━━ Records for this exercise
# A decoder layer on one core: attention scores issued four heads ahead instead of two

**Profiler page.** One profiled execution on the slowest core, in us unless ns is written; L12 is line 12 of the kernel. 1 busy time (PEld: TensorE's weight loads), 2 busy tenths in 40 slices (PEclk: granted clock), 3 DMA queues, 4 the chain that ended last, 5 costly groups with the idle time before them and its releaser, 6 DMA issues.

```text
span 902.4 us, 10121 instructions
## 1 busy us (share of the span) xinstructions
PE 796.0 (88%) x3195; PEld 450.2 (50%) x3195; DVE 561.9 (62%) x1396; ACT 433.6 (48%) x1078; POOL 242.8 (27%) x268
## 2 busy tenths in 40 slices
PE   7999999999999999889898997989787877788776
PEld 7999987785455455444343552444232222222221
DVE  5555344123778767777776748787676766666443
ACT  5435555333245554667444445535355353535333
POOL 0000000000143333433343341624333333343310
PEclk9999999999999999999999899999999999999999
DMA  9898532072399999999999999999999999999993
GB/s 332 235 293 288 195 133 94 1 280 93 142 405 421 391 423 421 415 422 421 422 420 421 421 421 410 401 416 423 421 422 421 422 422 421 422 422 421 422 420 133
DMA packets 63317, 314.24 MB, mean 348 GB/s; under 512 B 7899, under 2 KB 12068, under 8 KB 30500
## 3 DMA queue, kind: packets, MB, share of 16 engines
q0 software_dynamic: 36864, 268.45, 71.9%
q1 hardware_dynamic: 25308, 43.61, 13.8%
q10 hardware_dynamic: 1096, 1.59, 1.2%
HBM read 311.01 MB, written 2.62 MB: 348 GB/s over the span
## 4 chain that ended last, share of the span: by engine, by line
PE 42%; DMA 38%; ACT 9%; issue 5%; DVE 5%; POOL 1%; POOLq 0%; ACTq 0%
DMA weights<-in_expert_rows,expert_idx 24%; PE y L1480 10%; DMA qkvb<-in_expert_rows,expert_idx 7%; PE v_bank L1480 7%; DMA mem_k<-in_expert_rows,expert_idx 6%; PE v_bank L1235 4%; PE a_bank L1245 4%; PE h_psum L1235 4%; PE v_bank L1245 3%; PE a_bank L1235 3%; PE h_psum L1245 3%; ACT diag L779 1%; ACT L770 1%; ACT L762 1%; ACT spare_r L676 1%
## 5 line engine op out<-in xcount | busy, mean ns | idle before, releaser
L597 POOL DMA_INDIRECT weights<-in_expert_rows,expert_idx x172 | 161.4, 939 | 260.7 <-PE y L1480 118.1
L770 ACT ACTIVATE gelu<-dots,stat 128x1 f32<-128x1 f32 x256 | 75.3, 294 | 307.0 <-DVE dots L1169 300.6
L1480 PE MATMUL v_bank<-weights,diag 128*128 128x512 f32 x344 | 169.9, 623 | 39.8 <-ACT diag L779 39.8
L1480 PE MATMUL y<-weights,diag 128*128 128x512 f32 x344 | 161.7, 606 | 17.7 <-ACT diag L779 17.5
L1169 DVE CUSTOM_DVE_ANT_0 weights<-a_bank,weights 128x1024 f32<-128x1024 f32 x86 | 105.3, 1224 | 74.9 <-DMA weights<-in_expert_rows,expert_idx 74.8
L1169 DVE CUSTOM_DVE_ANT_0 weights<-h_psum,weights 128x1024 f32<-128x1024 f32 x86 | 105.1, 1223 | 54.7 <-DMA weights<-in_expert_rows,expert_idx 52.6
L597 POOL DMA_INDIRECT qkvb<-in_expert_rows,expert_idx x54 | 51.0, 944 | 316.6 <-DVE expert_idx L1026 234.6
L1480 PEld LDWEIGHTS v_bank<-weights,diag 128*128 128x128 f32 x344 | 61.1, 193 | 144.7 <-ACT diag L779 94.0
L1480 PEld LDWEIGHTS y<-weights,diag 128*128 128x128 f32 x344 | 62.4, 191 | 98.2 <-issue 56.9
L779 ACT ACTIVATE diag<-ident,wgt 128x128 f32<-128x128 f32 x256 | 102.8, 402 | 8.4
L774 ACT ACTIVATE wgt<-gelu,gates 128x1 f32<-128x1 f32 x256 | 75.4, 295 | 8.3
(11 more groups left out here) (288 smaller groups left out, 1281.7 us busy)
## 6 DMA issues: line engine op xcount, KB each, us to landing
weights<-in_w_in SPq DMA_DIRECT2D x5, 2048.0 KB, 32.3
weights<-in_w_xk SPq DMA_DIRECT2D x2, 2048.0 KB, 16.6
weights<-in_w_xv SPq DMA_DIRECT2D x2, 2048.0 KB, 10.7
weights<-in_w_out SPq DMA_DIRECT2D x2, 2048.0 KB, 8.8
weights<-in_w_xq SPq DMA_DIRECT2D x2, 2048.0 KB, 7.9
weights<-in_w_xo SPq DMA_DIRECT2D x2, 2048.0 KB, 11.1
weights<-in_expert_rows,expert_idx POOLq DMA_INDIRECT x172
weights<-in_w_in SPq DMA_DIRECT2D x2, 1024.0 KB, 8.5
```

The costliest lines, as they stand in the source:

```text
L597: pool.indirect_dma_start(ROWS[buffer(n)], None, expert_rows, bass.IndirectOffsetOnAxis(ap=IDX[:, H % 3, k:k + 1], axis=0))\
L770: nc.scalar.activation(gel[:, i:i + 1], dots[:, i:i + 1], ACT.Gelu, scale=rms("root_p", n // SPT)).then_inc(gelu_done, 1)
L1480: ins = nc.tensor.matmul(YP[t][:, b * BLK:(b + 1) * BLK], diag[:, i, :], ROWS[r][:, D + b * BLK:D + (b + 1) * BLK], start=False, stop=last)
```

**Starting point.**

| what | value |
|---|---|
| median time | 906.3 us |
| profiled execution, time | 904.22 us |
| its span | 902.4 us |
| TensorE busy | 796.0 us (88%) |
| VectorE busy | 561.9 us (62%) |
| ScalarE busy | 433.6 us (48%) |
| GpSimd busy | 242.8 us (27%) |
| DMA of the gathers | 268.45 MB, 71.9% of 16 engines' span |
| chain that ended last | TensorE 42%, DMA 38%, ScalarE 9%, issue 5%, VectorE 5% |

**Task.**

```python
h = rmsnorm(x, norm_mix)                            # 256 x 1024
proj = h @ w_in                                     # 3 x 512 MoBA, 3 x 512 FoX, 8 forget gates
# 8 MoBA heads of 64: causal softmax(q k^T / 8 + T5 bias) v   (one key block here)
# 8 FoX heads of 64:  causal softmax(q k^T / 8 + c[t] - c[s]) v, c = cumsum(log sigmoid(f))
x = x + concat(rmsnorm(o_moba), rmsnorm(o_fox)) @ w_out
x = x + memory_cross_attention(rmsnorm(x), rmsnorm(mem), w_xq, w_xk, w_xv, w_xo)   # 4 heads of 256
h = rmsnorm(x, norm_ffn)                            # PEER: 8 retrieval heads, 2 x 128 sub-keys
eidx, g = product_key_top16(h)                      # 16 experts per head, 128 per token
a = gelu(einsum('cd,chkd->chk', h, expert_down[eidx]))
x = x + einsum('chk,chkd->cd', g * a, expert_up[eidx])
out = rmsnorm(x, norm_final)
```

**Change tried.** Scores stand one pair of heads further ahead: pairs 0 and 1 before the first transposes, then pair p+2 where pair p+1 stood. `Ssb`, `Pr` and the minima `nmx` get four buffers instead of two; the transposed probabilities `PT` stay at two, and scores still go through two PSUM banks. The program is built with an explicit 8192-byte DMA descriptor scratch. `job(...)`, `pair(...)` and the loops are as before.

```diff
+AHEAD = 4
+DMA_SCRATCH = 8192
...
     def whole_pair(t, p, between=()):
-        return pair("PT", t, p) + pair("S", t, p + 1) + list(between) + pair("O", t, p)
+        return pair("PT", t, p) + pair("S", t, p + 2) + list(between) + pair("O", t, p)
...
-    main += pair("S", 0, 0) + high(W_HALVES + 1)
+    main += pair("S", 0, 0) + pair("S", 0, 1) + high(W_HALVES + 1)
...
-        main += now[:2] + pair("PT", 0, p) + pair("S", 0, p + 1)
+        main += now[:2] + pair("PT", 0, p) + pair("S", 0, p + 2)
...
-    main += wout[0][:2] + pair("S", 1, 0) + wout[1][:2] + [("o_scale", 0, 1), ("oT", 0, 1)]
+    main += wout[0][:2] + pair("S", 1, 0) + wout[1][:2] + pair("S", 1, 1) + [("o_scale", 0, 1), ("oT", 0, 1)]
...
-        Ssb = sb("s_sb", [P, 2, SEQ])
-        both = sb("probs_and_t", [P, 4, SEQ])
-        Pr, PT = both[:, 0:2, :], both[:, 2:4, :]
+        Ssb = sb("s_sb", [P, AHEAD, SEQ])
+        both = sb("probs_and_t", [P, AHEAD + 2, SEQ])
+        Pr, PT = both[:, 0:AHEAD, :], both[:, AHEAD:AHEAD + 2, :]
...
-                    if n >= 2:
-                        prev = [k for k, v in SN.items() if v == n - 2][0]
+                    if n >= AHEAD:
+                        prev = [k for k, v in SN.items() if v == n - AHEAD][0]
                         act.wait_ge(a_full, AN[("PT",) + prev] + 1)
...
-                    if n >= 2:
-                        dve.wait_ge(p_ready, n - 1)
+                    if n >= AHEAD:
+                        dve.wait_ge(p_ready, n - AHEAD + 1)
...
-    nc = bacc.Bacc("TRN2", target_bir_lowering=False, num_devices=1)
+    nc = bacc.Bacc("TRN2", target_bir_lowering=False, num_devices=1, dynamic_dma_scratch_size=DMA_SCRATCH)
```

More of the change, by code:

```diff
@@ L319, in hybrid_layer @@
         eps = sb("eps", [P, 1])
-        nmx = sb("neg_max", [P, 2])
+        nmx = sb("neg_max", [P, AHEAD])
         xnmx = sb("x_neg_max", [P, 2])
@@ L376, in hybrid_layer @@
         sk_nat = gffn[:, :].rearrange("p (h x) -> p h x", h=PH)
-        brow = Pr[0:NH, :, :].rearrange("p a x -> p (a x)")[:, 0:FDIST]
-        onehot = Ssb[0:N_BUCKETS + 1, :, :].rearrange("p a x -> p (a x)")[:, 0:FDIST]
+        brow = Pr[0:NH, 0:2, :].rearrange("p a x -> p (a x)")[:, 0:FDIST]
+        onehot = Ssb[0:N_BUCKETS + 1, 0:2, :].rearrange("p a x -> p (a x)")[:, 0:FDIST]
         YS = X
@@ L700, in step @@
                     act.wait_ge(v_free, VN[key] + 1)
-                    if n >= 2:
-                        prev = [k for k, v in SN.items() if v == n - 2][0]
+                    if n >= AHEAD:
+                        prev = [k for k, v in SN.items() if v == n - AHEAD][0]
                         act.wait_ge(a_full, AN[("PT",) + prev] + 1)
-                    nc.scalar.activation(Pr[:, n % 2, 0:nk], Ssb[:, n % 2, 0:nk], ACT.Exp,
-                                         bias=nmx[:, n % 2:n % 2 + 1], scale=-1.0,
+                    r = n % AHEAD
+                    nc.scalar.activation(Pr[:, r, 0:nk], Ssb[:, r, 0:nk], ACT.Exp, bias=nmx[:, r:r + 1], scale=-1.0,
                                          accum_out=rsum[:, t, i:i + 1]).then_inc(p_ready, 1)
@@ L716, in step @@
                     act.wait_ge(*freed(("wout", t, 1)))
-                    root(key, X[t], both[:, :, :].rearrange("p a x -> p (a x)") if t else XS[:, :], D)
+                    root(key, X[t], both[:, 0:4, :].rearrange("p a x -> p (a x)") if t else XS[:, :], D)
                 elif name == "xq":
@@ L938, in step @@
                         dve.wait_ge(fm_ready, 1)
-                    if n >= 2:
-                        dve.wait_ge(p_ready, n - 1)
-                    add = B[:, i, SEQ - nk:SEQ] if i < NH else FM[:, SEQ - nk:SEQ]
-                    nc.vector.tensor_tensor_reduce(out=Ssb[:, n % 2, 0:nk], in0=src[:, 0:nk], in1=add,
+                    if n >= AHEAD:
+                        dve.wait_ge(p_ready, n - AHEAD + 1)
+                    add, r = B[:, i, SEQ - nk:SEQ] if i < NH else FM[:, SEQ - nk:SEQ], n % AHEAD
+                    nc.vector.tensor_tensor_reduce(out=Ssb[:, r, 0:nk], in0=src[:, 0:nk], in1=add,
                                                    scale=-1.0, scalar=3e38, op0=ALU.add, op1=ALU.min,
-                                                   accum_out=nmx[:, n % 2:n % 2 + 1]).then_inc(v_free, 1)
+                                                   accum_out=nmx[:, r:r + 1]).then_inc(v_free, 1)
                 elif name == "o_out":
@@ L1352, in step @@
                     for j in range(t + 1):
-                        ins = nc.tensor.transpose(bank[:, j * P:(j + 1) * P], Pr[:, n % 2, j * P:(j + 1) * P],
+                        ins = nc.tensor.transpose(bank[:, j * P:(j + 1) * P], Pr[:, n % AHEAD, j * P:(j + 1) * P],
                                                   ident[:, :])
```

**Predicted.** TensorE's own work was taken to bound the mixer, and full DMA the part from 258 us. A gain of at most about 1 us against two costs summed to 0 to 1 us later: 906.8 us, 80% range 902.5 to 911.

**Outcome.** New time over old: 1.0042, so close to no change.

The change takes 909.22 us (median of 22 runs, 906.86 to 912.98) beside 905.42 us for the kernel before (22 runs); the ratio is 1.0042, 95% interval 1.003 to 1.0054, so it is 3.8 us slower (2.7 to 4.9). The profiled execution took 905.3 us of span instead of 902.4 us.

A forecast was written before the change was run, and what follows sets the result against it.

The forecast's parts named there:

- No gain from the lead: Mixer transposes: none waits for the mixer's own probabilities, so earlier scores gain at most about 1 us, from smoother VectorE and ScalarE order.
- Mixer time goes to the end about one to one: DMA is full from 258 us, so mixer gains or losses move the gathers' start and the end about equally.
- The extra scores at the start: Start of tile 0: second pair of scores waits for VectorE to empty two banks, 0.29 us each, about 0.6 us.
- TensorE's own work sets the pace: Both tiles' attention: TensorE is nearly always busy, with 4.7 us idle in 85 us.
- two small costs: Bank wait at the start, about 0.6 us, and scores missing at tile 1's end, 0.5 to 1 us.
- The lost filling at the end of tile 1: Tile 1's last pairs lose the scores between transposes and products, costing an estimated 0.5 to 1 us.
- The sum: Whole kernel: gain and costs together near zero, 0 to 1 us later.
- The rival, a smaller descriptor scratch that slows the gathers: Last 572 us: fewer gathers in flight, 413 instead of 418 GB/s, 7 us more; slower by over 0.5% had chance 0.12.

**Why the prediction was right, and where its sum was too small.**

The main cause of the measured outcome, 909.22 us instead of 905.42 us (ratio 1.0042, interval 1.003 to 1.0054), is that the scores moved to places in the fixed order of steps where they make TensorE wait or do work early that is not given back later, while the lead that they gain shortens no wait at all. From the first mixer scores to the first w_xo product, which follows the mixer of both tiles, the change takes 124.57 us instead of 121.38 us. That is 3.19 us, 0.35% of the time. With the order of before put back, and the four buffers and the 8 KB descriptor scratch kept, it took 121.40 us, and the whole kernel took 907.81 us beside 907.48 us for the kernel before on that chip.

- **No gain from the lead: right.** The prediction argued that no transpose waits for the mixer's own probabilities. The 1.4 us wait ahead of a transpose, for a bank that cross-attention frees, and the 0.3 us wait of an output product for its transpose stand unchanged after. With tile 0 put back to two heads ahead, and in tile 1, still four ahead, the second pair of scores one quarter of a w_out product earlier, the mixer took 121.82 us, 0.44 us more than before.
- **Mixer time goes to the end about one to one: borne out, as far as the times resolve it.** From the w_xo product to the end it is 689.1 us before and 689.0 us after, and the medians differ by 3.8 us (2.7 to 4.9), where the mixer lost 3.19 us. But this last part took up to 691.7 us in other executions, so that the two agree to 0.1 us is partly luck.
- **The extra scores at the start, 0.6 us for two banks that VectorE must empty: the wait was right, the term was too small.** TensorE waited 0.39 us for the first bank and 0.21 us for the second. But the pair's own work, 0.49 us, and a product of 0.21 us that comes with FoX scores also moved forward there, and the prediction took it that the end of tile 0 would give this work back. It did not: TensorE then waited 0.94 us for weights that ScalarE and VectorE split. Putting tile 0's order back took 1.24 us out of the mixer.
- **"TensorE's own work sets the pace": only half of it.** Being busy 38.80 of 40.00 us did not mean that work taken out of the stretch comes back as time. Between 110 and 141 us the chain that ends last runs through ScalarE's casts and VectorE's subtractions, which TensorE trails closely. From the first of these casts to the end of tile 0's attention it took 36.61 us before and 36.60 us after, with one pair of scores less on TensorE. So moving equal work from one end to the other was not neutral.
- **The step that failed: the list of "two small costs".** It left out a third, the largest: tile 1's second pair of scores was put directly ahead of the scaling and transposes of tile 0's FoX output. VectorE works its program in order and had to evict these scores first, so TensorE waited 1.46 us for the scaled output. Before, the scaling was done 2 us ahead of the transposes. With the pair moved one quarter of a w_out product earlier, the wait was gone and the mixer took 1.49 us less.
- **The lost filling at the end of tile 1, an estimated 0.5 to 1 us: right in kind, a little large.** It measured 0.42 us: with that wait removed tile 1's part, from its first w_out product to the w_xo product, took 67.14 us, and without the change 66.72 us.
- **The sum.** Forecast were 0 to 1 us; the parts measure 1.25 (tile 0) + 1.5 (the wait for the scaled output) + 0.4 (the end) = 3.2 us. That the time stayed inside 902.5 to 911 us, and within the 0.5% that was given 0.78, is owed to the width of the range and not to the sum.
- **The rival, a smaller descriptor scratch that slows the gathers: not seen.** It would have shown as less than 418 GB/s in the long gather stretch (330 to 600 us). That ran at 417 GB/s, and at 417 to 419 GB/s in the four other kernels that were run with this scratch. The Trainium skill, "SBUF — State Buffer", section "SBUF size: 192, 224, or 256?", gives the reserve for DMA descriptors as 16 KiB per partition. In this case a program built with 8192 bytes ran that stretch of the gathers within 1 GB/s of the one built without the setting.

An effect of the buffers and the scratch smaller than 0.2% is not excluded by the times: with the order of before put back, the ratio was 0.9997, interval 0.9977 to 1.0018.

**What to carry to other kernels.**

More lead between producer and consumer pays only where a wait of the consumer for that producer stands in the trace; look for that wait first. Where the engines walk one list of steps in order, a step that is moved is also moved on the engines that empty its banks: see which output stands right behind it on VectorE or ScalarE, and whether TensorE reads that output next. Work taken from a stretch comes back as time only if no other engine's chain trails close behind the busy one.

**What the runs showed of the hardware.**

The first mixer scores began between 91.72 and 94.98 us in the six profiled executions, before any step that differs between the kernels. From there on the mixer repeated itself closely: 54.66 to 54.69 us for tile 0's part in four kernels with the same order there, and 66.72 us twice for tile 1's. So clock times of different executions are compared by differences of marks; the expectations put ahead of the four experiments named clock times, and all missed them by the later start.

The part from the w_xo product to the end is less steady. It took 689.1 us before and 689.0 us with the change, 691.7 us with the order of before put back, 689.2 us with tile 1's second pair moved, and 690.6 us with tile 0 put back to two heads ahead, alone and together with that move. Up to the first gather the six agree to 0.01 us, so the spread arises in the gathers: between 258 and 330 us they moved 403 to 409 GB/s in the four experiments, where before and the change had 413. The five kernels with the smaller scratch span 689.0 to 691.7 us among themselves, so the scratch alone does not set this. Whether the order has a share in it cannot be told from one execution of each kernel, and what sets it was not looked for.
━━━━
* About this task
Whenever a line of the data above includes the word "there", copy that line.

* Task answer
The forecast's parts named there:
- **The extra scores at the start, 0.6 us for two banks that VectorE must empty: the wait was right, the term was too small.** TensorE waited 0.39 us for the first bank and 0.21 us for the second. But the pair's own work, 0.49 us, and a product of 0.21 us that comes with FoX scores also moved forward there, and the prediction took it that the end of tile 0 would give this work back. It did not: TensorE then waited 0.94 us for weights that ScalarE and VectorE split. Putting tile 0's order back took 1.24 us out of the mixer.
The first mixer scores began between 91.72 and 94.98 us in the six profiled executions, before any step that differs between the kernels. From there on the mixer repeated itself closely: 54.66 to 54.69 us for tile 0's part in four kernels with the same order there, and 66.72 us twice for tile 1's. So clock times of different executions are compared by differences of marks; the expectations put ahead of the four experiments named clock times, and all missed them by the later start.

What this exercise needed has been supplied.